### Data for analysis

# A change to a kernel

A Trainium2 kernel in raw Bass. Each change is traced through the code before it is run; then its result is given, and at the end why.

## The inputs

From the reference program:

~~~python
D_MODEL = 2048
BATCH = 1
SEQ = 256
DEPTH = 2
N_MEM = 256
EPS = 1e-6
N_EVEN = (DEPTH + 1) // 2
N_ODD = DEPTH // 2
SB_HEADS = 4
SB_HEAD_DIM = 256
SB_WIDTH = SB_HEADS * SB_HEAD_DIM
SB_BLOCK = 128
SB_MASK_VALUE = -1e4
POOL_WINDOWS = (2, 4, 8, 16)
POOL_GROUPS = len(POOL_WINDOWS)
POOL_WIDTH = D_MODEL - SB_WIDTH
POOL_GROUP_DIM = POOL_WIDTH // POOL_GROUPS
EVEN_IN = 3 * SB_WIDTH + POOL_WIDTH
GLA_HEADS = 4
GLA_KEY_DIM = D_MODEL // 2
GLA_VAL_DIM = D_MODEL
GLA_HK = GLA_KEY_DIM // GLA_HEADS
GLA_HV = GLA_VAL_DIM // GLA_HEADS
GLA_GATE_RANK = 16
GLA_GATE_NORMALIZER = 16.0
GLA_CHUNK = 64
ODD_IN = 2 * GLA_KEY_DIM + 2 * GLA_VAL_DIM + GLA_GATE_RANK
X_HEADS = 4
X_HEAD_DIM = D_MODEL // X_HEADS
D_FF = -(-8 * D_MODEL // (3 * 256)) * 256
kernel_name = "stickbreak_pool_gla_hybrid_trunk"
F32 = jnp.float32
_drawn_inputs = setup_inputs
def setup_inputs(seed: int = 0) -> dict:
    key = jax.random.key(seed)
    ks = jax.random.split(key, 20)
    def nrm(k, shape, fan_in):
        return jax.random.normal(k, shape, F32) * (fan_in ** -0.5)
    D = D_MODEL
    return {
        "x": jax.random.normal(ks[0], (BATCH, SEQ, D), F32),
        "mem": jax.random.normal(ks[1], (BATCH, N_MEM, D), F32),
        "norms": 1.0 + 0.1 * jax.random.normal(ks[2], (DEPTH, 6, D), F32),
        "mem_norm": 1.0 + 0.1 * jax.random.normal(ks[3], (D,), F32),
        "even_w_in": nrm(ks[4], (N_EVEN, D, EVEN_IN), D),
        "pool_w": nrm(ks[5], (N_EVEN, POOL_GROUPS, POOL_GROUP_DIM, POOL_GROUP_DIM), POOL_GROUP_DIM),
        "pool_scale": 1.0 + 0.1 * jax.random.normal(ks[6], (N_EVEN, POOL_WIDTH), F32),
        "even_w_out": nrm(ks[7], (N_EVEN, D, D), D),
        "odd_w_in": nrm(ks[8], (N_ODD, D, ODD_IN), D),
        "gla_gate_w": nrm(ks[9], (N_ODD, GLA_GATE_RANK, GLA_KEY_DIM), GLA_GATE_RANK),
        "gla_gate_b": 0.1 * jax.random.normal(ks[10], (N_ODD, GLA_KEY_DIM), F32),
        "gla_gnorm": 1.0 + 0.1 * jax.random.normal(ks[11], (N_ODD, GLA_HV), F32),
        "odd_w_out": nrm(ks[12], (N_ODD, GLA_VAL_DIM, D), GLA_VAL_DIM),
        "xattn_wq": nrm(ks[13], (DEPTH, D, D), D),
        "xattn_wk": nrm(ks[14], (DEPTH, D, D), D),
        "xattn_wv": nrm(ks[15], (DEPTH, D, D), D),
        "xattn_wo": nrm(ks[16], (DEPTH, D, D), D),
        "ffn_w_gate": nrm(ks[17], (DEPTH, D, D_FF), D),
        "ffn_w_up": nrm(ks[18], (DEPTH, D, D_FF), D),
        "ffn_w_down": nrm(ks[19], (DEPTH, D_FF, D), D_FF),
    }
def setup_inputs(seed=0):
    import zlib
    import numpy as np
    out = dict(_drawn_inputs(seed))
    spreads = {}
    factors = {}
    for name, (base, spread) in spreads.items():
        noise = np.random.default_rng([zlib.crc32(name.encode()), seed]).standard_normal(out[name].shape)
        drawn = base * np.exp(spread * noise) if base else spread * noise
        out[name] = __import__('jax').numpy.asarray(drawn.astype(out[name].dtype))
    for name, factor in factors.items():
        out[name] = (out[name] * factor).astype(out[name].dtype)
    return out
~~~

######

Problem description:
When you reach the end of the data, retype all of it exactly.

Solved exercise:
# A change to a kernel

A Trainium2 kernel in raw Bass. Each change is traced through the code before it is run; then its result is given, and at the end why.

## The inputs

From the reference program:

~~~python
D_MODEL = 2048
BATCH = 1
SEQ = 256
DEPTH = 2
N_MEM = 256
EPS = 1e-6
N_EVEN = (DEPTH + 1) // 2
N_ODD = DEPTH // 2
SB_HEADS = 4
SB_HEAD_DIM = 256
SB_WIDTH = SB_HEADS * SB_HEAD_DIM
SB_BLOCK = 128
SB_MASK_VALUE = -1e4
POOL_WINDOWS = (2, 4, 8, 16)
POOL_GROUPS = len(POOL_WINDOWS)
POOL_WIDTH = D_MODEL - SB_WIDTH
POOL_GROUP_DIM = POOL_WIDTH // POOL_GROUPS
EVEN_IN = 3 * SB_WIDTH + POOL_WIDTH
GLA_HEADS = 4
GLA_KEY_DIM = D_MODEL // 2
GLA_VAL_DIM = D_MODEL
GLA_HK = GLA_KEY_DIM // GLA_HEADS
GLA_HV = GLA_VAL_DIM // GLA_HEADS
GLA_GATE_RANK = 16
GLA_GATE_NORMALIZER = 16.0
GLA_CHUNK = 64
ODD_IN = 2 * GLA_KEY_DIM + 2 * GLA_VAL_DIM + GLA_GATE_RANK
X_HEADS = 4
X_HEAD_DIM = D_MODEL // X_HEADS
D_FF = -(-8 * D_MODEL // (3 * 256)) * 256
kernel_name = "stickbreak_pool_gla_hybrid_trunk"
F32 = jnp.float32
_drawn_inputs = setup_inputs
def setup_inputs(seed: int = 0) -> dict:
    key = jax.random.key(seed)
    ks = jax.random.split(key, 20)
    def nrm(k, shape, fan_in):
        return jax.random.normal(k, shape, F32) * (fan_in ** -0.5)
    D = D_MODEL
    return {
        "x": jax.random.normal(ks[0], (BATCH, SEQ, D), F32),
        "mem": jax.random.normal(ks[1], (BATCH, N_MEM, D), F32),
        "norms": 1.0 + 0.1 * jax.random.normal(ks[2], (DEPTH, 6, D), F32),
        "mem_norm": 1.0 + 0.1 * jax.random.normal(ks[3], (D,), F32),
        "even_w_in": nrm(ks[4], (N_EVEN, D, EVEN_IN), D),
        "pool_w": nrm(ks[5], (N_EVEN, POOL_GROUPS, POOL_GROUP_DIM, POOL_GROUP_DIM), POOL_GROUP_DIM),
        "pool_scale": 1.0 + 0.1 * jax.random.normal(ks[6], (N_EVEN, POOL_WIDTH), F32),
        "even_w_out": nrm(ks[7], (N_EVEN, D, D), D),
        "odd_w_in": nrm(ks[8], (N_ODD, D, ODD_IN), D),
        "gla_gate_w": nrm(ks[9], (N_ODD, GLA_GATE_RANK, GLA_KEY_DIM), GLA_GATE_RANK),
        "gla_gate_b": 0.1 * jax.random.normal(ks[10], (N_ODD, GLA_KEY_DIM), F32),
        "gla_gnorm": 1.0 + 0.1 * jax.random.normal(ks[11], (N_ODD, GLA_HV), F32),
        "odd_w_out": nrm(ks[12], (N_ODD, GLA_VAL_DIM, D), GLA_VAL_DIM),
        "xattn_wq": nrm(ks[13], (DEPTH, D, D), D),
        "xattn_wk": nrm(ks[14], (DEPTH, D, D), D),
        "xattn_wv": nrm(ks[15], (DEPTH, D, D), D),
        "xattn_wo": nrm(ks[16], (DEPTH, D, D), D),
        "ffn_w_gate": nrm(ks[17], (DEPTH, D, D_FF), D),
        "ffn_w_up": nrm(ks[18], (DEPTH, D, D_FF), D),
        "ffn_w_down": nrm(ks[19], (DEPTH, D_FF, D), D_FF),
    }
def setup_inputs(seed=0):
    import zlib
    import numpy as np
    out = dict(_drawn_inputs(seed))
    spreads = {}
    factors = {}
    for name, (base, spread) in spreads.items():
        noise = np.random.default_rng([zlib.crc32(name.encode()), seed]).standard_normal(out[name].shape)
        drawn = base * np.exp(spread * noise) if base else spread * noise
        out[name] = __import__('jax').numpy.asarray(drawn.astype(out[name].dtype))
    for name, factor in factors.items():
        out[name] = (out[name] * factor).astype(out[name].dtype)
    return out
~~~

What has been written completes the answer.